### Task prompt
Based on the entries below, how many lines contain the word "windows"? Respond with only the number.

### Exercise data
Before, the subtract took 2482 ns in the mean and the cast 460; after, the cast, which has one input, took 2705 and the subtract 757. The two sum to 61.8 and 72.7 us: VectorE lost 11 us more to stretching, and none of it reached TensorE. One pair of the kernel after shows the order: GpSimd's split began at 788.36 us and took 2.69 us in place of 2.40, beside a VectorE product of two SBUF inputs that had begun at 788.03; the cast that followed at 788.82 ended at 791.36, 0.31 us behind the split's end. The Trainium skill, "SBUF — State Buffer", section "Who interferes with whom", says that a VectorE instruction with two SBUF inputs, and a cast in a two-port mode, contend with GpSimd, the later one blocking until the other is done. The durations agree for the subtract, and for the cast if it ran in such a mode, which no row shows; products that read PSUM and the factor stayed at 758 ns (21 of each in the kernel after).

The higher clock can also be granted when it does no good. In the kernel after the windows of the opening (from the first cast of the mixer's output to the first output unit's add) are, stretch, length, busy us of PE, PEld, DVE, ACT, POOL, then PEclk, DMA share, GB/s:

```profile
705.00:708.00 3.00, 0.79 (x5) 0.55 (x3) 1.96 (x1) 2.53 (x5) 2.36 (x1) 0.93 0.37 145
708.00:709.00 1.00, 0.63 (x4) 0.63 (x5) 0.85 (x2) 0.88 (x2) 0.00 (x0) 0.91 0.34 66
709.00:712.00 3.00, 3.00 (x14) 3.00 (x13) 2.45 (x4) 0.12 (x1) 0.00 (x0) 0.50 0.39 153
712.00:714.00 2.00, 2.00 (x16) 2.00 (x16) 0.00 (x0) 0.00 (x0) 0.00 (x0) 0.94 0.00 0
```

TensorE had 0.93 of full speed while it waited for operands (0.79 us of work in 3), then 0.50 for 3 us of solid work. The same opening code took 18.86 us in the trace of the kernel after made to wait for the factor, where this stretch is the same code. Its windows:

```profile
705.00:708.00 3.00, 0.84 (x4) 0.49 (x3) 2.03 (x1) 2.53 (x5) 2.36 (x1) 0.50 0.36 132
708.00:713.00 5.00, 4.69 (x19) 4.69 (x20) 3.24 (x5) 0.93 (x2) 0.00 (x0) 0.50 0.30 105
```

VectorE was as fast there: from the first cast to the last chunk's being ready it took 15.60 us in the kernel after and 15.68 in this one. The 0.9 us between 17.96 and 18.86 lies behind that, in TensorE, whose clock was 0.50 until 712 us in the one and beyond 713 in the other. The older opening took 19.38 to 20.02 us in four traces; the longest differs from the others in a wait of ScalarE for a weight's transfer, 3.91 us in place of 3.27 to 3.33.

### Solution to the problem
2